» **TASK**:
From the records below, transcribe exactly the lines that begin at the line with "## The check" and end at the line with "sp.wait_ge(bias_row, 3)", both included.

:: AVAILABLE DATA

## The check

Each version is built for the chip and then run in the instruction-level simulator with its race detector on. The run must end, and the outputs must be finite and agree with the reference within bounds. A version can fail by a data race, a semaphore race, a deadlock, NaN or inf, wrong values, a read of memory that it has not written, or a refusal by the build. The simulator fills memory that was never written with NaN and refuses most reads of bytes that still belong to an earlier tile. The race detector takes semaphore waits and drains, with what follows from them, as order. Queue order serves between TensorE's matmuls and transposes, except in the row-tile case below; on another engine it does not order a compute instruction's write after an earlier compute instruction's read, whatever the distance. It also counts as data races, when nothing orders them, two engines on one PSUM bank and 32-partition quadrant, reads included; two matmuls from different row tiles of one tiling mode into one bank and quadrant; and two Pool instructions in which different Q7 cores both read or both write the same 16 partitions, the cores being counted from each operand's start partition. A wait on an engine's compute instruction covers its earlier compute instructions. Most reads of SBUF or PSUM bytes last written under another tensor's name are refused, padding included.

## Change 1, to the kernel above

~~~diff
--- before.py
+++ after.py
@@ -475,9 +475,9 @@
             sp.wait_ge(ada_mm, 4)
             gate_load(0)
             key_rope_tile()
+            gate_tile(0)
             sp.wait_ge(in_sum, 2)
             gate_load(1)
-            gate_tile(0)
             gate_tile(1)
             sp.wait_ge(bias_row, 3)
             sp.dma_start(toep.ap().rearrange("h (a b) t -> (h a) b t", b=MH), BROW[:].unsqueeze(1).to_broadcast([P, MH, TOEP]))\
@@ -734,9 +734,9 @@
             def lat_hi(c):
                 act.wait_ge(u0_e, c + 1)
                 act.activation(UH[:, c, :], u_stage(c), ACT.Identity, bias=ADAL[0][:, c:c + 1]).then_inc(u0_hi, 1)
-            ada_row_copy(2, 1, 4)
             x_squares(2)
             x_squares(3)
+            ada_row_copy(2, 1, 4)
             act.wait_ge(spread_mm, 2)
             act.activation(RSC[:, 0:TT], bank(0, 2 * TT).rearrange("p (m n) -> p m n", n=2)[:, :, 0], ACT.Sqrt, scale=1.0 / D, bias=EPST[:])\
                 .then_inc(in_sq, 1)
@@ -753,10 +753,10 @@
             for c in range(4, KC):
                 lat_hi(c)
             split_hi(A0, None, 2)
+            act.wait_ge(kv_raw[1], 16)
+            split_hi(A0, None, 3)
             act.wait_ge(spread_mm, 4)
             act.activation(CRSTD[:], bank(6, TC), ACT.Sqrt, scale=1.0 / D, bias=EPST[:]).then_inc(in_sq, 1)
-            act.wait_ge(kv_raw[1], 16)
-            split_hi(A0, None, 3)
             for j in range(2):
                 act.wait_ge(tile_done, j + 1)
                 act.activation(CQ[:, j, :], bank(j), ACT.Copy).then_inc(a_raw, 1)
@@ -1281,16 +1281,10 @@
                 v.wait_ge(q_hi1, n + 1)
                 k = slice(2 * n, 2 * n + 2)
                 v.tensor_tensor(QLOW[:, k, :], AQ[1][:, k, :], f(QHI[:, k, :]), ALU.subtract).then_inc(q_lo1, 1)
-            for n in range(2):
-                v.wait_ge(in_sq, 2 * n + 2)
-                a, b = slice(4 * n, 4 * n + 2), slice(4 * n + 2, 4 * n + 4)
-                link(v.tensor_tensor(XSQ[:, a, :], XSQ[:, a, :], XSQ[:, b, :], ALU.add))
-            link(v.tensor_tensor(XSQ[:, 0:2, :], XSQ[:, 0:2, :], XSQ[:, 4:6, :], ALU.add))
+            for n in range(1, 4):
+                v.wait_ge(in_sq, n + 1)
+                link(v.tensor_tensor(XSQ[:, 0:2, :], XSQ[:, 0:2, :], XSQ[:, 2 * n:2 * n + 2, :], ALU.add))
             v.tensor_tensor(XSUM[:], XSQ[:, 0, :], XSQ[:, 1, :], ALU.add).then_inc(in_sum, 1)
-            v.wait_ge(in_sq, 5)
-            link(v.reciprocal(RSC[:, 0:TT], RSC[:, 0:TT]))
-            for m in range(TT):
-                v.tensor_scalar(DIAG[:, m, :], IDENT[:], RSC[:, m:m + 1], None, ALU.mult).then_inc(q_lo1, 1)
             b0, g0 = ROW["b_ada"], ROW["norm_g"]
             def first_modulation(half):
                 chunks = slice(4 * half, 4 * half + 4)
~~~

::::
:: AVAILABLE DATA

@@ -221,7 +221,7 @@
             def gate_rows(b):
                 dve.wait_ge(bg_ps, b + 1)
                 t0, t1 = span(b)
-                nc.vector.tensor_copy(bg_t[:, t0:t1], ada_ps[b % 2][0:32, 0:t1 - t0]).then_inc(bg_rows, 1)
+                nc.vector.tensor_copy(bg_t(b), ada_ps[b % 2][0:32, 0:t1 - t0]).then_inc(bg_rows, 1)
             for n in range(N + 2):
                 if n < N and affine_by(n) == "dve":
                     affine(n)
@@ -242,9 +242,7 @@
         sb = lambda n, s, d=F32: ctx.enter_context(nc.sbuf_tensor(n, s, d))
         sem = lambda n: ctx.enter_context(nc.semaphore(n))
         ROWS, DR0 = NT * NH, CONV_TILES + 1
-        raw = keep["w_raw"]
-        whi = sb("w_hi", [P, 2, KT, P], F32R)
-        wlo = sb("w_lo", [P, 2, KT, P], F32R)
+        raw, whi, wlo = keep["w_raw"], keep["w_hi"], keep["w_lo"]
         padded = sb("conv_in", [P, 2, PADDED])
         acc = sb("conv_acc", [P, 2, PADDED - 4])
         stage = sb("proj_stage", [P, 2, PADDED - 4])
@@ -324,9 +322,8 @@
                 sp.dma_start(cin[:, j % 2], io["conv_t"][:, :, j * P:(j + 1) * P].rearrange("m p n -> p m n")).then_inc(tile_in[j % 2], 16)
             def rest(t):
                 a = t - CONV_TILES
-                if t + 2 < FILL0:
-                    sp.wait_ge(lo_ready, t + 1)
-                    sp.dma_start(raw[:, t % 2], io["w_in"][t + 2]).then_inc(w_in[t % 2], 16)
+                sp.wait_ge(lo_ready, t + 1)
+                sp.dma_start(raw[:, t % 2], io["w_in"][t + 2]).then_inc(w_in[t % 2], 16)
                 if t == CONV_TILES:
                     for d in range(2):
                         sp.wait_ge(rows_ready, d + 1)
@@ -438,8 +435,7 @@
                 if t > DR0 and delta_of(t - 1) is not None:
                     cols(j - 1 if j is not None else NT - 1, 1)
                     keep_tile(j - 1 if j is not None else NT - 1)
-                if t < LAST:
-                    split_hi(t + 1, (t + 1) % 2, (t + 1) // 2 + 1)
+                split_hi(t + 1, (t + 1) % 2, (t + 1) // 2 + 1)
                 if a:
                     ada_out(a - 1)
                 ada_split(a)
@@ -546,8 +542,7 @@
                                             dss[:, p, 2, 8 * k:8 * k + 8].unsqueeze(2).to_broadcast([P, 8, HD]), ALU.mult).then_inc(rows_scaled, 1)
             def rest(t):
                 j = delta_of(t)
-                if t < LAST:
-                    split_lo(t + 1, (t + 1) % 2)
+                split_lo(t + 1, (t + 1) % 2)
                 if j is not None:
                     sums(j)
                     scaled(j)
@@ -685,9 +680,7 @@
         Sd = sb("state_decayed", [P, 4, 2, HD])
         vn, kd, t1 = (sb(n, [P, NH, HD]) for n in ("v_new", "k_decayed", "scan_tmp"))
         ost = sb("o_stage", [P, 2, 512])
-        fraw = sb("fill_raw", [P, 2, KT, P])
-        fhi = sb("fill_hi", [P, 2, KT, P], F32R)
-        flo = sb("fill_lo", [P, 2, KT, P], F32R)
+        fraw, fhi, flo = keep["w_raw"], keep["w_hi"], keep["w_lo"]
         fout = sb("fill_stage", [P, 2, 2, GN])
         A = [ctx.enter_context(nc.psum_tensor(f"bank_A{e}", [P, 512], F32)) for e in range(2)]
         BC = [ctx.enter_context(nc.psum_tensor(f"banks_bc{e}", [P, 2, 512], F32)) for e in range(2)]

::::

» **ANSWER TO THE PROBLEM**:
## The check

Each version is built for the chip and then run in the instruction-level simulator with its race detector on. The run must end, and the outputs must be finite and agree with the reference within bounds. A version can fail by a data race, a semaphore race, a deadlock, NaN or inf, wrong values, a read of memory that it has not written, or a refusal by the build. The simulator fills memory that was never written with NaN and refuses most reads of bytes that still belong to an earlier tile. The race detector takes semaphore waits and drains, with what follows from them, as order. Queue order serves between TensorE's matmuls and transposes, except in the row-tile case below; on another engine it does not order a compute instruction's write after an earlier compute instruction's read, whatever the distance. It also counts as data races, when nothing orders them, two engines on one PSUM bank and 32-partition quadrant, reads included; two matmuls from different row tiles of one tiling mode into one bank and quadrant; and two Pool instructions in which different Q7 cores both read or both write the same 16 partitions, the cores being counted from each operand's start partition. A wait on an engine's compute instruction covers its earlier compute instructions. Most reads of SBUF or PSUM bytes last written under another tensor's name are refused, padding included.

## Change 1, to the kernel above

~~~diff
--- before.py
+++ after.py
@@ -475,9 +475,9 @@
             sp.wait_ge(ada_mm, 4)
             gate_load(0)
             key_rope_tile()
+            gate_tile(0)
             sp.wait_ge(in_sum, 2)
             gate_load(1)
-            gate_tile(0)
             gate_tile(1)
             sp.wait_ge(bias_row, 3)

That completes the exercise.